┌──

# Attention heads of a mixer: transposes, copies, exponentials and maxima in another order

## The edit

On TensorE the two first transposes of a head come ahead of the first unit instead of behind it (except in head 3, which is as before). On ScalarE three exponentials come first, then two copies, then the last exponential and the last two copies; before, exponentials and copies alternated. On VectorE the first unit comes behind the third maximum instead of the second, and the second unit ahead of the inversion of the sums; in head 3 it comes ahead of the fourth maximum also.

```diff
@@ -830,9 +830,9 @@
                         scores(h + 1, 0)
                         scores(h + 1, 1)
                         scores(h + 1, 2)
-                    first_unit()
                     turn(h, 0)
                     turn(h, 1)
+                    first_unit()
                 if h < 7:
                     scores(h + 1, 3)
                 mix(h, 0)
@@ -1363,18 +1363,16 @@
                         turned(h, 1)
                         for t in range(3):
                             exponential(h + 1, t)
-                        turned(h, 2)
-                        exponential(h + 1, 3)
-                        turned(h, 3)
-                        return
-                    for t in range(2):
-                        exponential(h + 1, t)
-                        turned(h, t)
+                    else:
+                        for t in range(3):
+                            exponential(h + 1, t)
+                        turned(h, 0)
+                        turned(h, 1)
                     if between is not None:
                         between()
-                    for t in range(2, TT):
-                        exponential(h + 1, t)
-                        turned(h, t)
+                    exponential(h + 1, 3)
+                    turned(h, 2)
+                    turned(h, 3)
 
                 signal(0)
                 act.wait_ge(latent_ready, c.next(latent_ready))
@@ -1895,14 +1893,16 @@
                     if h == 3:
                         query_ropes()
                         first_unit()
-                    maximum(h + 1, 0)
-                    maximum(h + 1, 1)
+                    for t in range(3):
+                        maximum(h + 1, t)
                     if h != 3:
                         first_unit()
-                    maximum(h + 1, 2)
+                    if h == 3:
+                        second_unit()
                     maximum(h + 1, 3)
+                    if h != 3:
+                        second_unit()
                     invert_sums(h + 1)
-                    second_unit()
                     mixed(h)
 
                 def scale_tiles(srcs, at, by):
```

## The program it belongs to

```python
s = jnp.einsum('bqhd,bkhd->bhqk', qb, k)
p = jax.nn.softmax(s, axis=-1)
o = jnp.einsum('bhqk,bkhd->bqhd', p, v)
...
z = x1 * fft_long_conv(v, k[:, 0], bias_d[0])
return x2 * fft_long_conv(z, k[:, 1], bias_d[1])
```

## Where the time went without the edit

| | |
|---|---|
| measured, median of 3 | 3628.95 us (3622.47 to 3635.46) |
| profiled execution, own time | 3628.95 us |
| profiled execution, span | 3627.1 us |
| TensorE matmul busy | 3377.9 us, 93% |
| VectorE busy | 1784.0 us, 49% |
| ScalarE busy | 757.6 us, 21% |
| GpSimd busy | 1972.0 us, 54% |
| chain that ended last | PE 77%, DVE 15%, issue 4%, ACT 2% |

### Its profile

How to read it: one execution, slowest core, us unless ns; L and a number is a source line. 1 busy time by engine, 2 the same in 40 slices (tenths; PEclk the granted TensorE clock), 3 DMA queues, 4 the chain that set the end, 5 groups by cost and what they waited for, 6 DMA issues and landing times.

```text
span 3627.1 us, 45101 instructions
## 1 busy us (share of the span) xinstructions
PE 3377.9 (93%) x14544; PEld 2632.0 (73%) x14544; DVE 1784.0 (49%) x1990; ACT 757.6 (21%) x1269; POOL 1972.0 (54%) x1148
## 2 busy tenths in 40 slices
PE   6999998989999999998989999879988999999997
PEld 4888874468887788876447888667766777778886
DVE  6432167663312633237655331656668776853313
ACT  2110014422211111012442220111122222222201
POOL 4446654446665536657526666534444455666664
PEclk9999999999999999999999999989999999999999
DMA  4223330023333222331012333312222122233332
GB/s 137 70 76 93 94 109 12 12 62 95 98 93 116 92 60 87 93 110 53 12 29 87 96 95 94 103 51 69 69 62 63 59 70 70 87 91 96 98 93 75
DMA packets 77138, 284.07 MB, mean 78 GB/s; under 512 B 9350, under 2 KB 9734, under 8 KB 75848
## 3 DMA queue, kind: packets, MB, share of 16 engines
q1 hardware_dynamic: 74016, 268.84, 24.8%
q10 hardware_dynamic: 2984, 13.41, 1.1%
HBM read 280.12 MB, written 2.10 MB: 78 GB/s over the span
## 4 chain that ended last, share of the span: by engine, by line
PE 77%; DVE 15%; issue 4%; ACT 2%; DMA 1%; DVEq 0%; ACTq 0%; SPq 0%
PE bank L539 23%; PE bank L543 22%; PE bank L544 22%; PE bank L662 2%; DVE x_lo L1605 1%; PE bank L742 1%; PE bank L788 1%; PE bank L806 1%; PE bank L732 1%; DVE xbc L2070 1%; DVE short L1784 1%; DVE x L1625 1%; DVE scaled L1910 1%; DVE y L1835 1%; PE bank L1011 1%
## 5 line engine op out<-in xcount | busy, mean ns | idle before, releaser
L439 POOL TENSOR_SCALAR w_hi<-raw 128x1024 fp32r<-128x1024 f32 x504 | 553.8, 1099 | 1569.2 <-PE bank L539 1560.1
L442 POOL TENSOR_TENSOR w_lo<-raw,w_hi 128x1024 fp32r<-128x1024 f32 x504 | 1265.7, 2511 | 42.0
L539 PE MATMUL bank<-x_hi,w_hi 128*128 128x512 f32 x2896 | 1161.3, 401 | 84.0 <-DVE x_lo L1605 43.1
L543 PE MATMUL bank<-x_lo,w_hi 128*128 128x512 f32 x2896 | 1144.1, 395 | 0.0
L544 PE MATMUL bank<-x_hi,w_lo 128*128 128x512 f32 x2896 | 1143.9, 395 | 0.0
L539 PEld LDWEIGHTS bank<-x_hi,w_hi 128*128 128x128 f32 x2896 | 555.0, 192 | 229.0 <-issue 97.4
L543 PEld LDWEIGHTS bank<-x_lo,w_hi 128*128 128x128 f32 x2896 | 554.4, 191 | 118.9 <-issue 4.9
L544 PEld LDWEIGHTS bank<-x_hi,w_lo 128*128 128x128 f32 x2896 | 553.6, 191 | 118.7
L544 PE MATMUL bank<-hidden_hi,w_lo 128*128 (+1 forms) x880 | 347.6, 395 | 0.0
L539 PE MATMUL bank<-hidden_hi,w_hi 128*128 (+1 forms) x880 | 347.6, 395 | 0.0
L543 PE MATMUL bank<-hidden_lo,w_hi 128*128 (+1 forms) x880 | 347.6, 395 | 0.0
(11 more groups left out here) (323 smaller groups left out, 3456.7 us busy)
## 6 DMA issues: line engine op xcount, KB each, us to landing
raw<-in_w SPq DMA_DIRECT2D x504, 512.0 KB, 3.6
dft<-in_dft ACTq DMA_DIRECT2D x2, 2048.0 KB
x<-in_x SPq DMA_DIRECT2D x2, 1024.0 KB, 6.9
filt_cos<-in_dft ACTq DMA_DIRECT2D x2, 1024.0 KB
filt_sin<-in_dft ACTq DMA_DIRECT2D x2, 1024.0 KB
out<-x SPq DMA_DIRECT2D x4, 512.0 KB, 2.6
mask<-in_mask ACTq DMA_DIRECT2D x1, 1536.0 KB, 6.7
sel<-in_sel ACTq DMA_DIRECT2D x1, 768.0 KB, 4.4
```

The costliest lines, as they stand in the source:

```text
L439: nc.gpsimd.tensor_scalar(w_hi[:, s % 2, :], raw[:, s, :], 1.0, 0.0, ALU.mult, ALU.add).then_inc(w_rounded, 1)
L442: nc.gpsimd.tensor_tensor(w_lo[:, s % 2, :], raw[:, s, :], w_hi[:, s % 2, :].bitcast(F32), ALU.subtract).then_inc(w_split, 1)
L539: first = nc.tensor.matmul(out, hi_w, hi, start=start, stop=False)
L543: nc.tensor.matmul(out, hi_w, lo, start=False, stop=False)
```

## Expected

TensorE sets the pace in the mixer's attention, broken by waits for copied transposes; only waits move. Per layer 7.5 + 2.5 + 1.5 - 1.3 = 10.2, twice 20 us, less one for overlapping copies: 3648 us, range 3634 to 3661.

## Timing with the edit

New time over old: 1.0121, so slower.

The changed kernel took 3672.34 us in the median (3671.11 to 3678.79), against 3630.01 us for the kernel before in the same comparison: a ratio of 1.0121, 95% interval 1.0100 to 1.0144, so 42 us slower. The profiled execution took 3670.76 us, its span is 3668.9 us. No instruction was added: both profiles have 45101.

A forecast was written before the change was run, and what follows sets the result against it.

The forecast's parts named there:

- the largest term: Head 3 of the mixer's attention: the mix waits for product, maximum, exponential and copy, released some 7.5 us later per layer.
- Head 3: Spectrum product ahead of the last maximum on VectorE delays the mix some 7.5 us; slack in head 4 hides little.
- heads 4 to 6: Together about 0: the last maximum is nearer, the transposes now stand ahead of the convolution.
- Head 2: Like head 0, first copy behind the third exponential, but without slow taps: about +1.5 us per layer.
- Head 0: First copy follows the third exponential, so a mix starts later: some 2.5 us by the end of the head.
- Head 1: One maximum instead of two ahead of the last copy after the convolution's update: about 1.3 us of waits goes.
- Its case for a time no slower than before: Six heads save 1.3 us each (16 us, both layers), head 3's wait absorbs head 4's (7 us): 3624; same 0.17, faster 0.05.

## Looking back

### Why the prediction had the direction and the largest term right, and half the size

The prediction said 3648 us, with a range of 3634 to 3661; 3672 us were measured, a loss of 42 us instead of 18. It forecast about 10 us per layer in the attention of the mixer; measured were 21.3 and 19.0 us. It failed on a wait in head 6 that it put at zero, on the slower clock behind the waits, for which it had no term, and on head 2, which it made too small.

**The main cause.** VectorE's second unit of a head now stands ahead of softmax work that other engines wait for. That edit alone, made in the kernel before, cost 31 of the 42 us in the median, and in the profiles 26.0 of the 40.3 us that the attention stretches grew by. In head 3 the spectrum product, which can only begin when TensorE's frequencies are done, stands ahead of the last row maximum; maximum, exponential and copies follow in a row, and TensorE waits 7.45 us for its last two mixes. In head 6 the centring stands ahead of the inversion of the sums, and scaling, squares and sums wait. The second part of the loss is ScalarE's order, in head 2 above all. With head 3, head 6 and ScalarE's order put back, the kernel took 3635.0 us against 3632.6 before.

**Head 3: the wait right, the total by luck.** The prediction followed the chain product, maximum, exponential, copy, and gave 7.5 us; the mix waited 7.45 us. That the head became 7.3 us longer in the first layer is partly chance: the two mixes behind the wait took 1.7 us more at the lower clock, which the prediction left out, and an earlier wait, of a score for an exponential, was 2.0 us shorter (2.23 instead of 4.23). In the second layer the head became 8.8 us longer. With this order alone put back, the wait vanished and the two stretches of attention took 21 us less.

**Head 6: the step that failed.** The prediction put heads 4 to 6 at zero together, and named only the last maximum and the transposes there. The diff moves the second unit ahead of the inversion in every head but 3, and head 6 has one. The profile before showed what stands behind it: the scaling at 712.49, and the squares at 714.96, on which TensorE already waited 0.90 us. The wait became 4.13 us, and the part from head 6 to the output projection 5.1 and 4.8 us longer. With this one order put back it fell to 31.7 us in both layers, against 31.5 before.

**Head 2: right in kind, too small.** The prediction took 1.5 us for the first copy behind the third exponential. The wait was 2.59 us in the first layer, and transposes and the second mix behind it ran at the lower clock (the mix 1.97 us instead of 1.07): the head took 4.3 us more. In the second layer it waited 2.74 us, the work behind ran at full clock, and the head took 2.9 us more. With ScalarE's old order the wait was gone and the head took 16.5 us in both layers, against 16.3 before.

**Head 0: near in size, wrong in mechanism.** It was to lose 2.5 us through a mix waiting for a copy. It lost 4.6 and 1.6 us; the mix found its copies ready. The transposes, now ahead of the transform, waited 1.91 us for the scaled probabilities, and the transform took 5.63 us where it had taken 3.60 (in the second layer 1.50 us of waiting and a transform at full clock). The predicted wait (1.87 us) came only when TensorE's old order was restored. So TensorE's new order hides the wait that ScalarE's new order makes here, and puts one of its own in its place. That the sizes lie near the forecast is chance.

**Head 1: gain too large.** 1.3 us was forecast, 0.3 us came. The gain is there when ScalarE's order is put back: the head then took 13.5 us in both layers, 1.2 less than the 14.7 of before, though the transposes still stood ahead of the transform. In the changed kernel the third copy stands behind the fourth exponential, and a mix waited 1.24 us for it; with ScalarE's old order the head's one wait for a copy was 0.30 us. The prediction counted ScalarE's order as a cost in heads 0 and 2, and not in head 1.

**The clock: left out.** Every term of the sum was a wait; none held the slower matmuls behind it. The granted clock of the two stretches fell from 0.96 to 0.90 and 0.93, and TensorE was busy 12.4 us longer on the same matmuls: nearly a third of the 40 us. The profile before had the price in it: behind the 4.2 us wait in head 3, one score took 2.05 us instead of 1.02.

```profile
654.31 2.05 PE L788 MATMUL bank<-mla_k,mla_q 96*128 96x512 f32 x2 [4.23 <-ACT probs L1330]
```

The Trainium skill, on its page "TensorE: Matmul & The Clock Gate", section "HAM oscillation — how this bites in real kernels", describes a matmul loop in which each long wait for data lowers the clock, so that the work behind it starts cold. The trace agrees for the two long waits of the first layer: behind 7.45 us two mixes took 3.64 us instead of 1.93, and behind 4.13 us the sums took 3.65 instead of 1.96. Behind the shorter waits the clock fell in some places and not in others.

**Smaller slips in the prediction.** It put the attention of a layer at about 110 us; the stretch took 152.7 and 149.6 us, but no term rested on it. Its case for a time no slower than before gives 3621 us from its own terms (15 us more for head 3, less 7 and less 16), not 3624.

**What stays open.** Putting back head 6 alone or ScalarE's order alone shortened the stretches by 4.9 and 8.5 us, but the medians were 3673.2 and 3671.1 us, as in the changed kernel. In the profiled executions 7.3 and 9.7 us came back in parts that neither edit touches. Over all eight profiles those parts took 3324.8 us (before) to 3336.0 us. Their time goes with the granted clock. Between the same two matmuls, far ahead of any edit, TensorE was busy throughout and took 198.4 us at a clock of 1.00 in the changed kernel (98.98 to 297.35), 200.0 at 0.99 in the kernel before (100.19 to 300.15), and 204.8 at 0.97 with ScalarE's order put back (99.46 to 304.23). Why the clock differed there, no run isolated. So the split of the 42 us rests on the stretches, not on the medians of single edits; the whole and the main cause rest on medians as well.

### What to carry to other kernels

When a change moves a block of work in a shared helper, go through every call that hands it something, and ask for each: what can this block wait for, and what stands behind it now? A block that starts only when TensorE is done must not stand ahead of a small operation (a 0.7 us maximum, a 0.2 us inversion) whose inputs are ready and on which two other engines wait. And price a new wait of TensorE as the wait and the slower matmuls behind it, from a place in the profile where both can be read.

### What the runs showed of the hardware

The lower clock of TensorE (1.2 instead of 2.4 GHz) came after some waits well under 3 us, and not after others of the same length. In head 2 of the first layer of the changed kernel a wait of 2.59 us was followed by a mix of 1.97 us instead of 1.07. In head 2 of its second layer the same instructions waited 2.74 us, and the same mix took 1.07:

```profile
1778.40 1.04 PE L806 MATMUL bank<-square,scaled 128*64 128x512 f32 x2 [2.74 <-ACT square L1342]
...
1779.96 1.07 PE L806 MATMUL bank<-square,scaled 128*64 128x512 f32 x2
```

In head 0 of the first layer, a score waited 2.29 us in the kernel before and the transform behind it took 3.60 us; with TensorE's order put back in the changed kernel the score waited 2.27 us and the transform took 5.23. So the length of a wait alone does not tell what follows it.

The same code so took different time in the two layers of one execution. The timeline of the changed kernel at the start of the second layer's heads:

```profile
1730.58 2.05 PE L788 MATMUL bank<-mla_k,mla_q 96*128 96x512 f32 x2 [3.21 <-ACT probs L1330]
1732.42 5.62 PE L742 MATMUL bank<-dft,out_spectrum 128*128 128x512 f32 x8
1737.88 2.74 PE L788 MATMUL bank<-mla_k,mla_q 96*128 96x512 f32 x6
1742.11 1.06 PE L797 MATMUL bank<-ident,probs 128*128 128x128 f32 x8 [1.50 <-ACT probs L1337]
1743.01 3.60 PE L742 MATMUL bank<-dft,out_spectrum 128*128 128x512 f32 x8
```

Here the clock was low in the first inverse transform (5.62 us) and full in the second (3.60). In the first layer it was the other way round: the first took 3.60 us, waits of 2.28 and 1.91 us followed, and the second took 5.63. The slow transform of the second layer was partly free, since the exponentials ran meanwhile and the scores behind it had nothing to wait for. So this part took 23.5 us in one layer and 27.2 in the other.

└──

* _Work task_
In the data above, each line holding "written" is to be found and copied.

* _Solution below_
HBM read 280.12 MB, written 2.10 MB: 78 GB/s over the span
A forecast was written before the change was run, and what follows sets the result against it.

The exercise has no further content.